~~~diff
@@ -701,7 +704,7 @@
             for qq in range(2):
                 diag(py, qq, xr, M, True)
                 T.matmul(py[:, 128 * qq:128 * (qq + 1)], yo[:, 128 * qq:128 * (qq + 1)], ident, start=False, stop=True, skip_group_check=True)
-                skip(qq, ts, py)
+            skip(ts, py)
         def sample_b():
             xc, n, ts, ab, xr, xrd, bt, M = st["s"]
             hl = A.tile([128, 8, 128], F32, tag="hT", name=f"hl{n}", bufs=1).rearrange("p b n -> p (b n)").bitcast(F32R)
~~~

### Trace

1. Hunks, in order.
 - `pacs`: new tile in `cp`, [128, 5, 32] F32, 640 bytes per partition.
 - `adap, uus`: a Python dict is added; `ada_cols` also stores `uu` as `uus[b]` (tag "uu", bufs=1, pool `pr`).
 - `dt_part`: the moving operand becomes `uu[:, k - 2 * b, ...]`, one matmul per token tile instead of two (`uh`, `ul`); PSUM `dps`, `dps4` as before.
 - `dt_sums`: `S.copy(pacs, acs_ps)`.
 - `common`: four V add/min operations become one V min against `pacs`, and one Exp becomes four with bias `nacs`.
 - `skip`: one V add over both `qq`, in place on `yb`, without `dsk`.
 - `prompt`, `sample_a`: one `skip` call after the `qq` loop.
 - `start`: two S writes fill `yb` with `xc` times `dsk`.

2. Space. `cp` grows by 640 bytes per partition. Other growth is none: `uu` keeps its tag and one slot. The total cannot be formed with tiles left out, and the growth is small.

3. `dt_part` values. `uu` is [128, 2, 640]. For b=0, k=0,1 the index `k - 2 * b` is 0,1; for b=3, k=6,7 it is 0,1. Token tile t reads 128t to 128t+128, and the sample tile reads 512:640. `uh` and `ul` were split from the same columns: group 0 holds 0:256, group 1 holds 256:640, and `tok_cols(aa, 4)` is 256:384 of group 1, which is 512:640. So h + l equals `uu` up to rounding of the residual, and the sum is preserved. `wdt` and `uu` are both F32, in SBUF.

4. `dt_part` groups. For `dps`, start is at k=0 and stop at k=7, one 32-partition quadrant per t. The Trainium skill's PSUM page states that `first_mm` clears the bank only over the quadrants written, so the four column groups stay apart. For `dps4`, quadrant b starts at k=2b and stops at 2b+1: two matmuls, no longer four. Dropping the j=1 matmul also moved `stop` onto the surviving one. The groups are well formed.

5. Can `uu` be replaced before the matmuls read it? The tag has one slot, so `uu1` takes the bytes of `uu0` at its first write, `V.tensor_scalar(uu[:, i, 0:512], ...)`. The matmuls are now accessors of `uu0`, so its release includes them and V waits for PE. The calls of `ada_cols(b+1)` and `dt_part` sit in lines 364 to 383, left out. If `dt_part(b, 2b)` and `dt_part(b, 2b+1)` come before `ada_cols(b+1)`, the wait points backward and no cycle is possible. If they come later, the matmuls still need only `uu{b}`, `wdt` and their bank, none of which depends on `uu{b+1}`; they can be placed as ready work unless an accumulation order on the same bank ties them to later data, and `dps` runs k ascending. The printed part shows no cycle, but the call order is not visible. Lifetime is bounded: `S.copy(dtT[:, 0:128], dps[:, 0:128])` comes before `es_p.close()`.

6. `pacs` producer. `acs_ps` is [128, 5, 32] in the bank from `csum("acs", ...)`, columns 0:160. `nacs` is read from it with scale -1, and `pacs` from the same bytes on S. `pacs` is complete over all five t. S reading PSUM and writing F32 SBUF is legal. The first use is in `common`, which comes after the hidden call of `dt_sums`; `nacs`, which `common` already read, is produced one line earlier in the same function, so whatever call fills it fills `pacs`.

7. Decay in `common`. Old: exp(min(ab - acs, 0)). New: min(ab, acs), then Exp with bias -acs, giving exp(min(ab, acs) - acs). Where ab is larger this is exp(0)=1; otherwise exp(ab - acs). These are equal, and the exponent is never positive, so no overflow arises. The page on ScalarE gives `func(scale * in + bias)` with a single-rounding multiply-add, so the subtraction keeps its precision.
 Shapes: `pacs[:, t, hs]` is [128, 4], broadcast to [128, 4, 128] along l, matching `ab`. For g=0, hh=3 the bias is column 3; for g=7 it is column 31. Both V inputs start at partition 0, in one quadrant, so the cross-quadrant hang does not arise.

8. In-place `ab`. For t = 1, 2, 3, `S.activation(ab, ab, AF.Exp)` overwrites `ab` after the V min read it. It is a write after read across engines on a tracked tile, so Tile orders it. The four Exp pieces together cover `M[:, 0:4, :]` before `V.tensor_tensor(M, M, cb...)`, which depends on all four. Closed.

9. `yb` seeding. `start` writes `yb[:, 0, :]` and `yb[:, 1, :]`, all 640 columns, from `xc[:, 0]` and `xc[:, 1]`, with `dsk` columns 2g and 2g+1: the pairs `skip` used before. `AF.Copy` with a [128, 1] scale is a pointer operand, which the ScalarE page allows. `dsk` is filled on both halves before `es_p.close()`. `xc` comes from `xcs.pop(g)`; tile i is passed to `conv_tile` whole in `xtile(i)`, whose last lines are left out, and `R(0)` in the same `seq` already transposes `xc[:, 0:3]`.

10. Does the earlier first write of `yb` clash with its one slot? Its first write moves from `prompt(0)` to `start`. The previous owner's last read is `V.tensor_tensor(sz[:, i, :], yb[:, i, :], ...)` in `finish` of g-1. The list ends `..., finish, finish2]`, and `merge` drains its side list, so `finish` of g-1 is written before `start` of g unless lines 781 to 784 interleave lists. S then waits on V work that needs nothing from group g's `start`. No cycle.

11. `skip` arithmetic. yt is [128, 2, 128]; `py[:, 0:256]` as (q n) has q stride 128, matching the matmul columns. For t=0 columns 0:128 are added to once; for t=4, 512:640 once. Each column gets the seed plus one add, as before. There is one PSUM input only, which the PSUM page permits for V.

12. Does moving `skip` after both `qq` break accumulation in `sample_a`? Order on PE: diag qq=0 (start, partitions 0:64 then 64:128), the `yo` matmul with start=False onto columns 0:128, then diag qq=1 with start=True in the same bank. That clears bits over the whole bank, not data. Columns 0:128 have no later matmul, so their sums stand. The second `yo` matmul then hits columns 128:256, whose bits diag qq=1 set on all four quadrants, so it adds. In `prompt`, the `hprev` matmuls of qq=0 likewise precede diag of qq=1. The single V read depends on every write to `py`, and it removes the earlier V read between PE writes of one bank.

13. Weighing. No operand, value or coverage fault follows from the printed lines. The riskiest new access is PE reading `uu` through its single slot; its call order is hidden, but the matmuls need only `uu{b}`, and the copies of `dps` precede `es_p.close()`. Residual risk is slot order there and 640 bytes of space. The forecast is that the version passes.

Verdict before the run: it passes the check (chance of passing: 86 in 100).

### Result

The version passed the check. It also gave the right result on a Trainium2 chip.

**Exercise prompt**. In the entries above, restate word for word the lines between the one holding "four V add/min" and the one holding "call after the", inclusive, and nothing besides.

**Result of this exercise**.
 - `common`: four V add/min operations become one V min against `pacs`, and one Exp becomes four with bias `nacs`.
 - `skip`: one V add over both `qq`, in place on `yb`, without `dsk`.
 - `prompt`, `sample_a`: one `skip` call after the `qq` loop.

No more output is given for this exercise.